(Data extracted from a collection)

# # # # # # #

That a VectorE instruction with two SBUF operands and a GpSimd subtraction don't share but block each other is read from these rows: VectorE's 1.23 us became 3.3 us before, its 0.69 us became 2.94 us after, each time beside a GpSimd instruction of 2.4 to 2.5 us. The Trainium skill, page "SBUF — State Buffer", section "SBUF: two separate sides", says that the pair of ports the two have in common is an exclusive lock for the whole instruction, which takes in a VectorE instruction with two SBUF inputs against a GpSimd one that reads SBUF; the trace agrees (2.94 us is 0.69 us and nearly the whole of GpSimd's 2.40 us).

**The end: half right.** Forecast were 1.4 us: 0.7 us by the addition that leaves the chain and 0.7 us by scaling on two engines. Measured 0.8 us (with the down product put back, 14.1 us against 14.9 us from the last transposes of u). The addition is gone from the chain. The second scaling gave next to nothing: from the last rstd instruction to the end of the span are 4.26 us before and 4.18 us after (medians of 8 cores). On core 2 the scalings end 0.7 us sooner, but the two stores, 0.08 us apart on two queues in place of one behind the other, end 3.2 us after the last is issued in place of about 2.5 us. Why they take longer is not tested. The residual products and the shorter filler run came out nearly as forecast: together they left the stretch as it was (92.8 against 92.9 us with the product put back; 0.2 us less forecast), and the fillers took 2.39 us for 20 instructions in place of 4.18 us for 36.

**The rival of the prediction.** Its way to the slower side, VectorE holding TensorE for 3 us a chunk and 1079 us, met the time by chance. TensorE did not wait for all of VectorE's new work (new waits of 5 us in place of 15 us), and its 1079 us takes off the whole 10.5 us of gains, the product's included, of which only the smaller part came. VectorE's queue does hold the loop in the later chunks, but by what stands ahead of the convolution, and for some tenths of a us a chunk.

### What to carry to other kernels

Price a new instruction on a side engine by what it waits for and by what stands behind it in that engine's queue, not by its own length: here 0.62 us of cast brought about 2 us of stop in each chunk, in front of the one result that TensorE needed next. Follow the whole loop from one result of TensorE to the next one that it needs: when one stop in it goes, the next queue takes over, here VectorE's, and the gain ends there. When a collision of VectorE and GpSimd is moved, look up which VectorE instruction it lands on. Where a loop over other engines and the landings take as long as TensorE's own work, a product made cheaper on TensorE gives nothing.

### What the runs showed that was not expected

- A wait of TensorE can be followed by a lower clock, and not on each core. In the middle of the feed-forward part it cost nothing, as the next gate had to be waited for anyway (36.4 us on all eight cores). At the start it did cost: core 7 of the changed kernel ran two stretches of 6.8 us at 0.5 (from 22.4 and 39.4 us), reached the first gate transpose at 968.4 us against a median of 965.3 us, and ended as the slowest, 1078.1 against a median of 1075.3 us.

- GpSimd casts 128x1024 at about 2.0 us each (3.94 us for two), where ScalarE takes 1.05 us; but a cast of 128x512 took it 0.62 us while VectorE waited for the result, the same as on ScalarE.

# # # # # # #

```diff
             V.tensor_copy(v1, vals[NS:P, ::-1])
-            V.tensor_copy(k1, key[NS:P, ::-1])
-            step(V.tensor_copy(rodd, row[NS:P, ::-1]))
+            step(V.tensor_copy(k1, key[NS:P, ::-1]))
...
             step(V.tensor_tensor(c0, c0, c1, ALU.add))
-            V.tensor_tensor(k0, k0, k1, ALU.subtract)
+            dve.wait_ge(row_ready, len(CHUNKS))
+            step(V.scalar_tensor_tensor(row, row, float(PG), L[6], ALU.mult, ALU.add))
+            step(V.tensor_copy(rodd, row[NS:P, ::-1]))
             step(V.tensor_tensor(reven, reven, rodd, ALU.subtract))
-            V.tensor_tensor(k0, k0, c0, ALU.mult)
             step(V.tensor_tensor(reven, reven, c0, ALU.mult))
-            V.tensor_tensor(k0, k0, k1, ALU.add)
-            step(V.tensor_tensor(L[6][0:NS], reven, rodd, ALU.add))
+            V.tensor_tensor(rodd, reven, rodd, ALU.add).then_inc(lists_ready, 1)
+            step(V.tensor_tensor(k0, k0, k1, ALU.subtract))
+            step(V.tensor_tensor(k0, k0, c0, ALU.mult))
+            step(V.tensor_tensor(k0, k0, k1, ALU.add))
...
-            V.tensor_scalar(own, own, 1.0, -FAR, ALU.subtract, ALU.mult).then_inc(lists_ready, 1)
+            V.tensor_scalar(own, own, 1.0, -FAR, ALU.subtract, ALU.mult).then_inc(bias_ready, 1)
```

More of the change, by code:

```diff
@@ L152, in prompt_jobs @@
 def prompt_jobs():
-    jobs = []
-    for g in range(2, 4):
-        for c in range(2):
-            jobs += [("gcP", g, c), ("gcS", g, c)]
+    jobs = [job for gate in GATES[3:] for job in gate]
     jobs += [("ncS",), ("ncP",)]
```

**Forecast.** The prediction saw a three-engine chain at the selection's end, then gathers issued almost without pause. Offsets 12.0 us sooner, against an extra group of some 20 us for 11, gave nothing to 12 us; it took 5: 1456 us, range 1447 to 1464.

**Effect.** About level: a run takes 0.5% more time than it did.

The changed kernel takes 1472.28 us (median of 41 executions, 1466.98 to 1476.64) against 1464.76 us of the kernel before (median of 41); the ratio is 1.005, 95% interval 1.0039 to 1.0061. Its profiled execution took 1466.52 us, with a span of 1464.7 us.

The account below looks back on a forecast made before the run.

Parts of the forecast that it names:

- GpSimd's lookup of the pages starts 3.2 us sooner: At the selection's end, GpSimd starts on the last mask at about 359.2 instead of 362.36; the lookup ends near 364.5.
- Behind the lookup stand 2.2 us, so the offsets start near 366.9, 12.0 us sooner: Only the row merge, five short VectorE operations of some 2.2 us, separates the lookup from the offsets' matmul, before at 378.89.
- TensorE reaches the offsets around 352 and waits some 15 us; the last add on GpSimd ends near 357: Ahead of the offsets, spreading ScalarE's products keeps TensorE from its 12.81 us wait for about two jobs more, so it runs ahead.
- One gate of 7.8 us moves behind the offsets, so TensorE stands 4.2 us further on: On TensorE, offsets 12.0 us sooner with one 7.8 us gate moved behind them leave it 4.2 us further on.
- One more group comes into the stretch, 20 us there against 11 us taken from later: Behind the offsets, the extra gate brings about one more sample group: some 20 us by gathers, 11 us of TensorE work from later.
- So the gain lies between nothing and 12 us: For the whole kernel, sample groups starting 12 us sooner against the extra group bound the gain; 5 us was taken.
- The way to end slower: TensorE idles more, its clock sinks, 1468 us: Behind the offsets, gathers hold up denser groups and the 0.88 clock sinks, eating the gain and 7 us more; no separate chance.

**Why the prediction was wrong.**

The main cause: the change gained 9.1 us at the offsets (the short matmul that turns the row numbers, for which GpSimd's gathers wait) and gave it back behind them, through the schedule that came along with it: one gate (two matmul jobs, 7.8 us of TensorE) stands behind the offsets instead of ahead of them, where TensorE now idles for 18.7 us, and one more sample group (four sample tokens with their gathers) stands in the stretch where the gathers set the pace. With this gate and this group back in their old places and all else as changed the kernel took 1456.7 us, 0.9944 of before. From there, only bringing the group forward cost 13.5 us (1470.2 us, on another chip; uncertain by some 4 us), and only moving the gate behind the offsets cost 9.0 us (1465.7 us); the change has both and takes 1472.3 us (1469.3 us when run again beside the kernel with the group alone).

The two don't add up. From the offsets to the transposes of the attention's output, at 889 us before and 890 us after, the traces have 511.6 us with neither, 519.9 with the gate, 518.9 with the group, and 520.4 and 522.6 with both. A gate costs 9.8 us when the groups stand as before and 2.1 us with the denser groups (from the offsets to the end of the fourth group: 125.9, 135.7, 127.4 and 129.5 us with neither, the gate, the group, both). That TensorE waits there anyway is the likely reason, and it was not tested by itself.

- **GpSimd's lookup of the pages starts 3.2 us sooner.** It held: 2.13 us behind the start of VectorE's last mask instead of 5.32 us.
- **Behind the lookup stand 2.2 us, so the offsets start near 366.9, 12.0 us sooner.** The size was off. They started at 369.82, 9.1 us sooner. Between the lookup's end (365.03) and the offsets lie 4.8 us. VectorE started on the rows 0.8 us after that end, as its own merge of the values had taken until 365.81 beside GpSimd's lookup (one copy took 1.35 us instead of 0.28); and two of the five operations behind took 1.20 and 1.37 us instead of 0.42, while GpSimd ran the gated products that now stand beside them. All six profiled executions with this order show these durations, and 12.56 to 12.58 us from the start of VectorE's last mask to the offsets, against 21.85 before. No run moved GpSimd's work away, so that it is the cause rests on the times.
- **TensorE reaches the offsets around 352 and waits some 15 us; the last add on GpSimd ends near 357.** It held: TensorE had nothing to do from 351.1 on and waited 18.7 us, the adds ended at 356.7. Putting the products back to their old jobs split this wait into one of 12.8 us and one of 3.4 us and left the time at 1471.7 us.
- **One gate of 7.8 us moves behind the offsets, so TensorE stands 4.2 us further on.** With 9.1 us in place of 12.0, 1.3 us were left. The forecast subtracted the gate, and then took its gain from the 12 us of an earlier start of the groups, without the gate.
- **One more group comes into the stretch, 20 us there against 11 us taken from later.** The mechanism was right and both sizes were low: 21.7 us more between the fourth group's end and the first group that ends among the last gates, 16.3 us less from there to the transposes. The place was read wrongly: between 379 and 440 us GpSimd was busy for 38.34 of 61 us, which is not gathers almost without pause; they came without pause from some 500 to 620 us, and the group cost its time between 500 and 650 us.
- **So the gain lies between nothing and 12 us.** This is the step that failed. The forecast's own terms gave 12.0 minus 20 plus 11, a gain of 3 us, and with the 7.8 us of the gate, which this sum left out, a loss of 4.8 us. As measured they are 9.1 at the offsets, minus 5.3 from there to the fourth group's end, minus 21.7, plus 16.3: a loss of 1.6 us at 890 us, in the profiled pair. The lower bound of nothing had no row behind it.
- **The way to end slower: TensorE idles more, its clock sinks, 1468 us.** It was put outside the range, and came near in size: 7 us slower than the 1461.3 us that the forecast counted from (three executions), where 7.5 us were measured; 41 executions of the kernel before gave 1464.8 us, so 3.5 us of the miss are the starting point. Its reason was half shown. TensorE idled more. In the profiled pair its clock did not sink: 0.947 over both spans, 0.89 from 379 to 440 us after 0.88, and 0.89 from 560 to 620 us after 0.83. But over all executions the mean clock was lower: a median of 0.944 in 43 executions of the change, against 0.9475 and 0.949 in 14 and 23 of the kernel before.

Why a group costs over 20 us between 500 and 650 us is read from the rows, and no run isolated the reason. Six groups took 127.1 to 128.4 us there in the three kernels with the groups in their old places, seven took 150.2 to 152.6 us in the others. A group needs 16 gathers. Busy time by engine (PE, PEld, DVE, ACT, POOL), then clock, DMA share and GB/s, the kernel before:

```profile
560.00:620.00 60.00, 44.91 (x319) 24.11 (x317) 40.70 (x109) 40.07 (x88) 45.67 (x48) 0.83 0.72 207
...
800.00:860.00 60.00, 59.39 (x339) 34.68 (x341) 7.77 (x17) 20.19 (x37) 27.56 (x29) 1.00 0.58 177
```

# # # # # # #

What is being asked
Show me every line in the data above that includes "starts".

Task solution
- GpSimd's lookup of the pages starts 3.2 us sooner: At the selection's end, GpSimd starts on the last mask at about 359.2 instead of 362.36; the lookup ends near 364.5.
- **GpSimd's lookup of the pages starts 3.2 us sooner.** It held: 2.13 us behind the start of VectorE's last mask instead of 5.32 us.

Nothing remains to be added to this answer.